**Required action**
The answer must be a single number: how many lines below contain "counts".

··· Given information

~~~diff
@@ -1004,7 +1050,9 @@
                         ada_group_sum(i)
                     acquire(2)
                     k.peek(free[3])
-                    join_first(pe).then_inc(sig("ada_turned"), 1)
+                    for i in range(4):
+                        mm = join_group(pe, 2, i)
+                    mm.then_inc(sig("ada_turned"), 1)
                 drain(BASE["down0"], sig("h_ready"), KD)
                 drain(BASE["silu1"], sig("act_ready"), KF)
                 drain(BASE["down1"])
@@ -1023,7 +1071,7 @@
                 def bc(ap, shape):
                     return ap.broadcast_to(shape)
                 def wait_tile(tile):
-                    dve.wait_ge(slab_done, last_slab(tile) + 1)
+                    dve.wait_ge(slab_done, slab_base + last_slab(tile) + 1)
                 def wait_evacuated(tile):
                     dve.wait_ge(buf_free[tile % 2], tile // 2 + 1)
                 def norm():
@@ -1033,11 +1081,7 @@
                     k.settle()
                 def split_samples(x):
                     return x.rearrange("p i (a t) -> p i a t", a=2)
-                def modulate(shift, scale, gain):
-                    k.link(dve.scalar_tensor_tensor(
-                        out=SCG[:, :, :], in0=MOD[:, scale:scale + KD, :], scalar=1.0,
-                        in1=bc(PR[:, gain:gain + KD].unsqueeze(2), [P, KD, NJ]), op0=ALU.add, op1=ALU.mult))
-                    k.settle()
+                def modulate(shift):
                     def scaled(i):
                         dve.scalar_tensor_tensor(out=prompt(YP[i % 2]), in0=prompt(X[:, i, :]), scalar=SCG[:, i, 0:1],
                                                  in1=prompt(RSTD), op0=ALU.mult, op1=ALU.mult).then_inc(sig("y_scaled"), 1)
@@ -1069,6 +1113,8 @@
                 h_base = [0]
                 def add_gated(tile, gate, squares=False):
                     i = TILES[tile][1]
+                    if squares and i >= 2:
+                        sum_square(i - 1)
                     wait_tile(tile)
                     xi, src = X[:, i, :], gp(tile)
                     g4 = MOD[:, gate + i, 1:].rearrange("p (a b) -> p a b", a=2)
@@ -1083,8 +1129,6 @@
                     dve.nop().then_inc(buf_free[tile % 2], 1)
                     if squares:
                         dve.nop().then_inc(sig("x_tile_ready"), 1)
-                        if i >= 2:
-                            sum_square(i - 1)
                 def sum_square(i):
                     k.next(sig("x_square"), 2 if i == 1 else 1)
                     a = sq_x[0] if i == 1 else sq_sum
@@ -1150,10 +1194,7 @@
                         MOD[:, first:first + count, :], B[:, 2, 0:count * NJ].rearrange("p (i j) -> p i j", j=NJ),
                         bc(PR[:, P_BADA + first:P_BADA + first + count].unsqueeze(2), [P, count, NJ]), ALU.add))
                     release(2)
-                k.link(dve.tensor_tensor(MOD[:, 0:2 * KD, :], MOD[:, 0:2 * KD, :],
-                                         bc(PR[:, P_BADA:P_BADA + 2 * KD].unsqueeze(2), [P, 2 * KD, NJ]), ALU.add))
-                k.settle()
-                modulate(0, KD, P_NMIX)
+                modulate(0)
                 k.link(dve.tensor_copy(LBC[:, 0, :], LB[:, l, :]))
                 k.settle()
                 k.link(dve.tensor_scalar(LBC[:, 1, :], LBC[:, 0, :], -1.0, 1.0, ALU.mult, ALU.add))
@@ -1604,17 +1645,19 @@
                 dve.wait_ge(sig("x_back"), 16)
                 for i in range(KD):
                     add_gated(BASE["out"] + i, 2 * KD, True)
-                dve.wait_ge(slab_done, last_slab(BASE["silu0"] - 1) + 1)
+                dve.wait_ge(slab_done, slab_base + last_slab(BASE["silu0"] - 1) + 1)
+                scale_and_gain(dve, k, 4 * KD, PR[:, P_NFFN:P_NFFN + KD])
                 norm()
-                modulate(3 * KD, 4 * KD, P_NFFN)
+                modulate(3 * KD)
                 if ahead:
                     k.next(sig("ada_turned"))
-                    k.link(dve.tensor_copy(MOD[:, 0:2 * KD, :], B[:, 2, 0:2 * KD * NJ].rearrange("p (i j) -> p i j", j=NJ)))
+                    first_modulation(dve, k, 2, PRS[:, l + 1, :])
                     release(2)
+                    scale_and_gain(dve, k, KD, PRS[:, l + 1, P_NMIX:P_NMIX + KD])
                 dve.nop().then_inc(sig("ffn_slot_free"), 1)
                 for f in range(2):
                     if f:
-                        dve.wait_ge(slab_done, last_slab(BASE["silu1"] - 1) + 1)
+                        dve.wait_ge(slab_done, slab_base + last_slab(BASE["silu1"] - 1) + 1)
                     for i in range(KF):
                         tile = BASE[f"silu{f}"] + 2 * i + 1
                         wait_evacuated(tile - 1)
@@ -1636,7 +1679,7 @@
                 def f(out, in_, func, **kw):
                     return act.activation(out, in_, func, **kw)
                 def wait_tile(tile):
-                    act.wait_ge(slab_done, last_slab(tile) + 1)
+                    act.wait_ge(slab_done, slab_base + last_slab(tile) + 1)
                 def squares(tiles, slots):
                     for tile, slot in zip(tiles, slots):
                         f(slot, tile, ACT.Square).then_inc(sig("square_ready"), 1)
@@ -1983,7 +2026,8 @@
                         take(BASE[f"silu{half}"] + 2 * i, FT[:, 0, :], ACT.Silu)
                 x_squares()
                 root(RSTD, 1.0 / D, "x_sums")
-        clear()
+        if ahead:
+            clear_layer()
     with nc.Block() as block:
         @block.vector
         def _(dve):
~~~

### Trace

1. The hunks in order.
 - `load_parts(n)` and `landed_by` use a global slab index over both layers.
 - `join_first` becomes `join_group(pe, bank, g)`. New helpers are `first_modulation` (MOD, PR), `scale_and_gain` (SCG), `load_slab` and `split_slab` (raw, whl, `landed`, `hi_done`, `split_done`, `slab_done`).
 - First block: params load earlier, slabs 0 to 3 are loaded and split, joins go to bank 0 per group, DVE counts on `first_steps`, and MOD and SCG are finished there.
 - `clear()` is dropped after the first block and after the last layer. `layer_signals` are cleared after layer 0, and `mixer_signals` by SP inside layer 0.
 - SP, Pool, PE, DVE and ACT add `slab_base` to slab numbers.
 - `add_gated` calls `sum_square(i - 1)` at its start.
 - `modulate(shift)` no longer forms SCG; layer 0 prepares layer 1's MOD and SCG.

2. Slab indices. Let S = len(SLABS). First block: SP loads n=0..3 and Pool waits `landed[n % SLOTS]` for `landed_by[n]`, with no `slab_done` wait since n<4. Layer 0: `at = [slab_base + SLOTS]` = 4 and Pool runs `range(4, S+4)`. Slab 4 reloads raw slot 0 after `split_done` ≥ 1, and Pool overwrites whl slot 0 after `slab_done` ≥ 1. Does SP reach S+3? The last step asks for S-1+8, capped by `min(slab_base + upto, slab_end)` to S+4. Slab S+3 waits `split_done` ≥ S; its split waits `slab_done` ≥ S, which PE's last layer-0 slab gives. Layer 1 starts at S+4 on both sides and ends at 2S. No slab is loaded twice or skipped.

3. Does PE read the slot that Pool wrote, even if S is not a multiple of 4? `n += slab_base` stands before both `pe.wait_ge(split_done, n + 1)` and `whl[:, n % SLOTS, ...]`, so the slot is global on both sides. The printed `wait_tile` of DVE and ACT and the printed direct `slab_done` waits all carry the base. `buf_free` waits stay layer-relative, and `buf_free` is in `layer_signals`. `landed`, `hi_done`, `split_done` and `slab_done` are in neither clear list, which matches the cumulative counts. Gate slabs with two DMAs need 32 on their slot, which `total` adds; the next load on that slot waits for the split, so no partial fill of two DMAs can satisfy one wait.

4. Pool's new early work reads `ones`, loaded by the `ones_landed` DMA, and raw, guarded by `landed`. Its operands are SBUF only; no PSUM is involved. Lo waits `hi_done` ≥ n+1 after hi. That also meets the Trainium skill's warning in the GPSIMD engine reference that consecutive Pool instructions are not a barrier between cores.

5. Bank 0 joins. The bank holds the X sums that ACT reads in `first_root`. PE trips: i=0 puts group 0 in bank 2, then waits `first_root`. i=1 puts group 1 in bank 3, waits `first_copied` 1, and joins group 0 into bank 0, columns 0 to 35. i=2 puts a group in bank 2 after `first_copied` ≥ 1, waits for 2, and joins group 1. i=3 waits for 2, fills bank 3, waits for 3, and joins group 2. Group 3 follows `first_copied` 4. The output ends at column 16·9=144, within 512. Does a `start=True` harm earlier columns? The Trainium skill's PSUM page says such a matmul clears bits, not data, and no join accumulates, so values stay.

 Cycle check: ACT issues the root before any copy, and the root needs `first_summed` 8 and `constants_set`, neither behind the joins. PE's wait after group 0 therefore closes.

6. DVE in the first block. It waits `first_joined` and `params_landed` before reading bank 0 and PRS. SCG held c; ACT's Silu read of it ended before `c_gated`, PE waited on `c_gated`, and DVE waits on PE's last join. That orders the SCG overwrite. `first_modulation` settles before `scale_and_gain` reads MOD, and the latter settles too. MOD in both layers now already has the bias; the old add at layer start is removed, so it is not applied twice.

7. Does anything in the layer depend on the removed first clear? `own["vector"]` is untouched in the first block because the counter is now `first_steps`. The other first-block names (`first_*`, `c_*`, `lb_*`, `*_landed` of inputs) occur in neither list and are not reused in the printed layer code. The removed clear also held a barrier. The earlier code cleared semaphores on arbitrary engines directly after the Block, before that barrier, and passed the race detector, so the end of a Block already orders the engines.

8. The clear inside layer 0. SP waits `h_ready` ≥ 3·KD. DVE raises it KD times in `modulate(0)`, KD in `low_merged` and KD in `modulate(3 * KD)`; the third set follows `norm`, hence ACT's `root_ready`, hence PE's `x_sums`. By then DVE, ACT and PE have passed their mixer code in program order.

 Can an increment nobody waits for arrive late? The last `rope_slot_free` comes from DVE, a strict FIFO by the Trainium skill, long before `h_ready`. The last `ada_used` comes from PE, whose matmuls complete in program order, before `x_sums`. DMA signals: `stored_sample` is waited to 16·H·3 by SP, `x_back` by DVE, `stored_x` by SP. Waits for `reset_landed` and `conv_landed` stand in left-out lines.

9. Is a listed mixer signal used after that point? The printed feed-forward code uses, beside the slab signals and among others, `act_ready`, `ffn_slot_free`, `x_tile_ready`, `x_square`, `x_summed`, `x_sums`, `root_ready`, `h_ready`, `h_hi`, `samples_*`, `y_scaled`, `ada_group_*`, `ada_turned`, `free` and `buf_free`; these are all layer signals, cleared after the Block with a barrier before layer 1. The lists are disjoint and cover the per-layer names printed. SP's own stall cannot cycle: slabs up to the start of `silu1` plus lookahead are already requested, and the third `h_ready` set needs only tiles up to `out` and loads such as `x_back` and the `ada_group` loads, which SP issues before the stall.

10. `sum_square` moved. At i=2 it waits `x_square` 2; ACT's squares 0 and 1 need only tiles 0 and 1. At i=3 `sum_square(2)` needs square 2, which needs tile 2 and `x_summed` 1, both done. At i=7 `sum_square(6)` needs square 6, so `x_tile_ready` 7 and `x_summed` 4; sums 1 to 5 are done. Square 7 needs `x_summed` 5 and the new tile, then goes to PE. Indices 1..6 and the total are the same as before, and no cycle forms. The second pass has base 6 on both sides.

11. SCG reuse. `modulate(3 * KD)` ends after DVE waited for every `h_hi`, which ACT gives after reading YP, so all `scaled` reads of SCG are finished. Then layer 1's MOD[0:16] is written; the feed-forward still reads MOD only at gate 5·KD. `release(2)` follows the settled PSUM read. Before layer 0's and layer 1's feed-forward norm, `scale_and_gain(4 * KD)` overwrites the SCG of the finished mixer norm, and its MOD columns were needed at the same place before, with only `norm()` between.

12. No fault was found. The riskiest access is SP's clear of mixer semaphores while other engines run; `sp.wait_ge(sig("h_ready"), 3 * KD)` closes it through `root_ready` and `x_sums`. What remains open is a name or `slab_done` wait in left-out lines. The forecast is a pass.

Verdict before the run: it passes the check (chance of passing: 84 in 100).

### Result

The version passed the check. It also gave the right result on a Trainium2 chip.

······

**The completed task**
2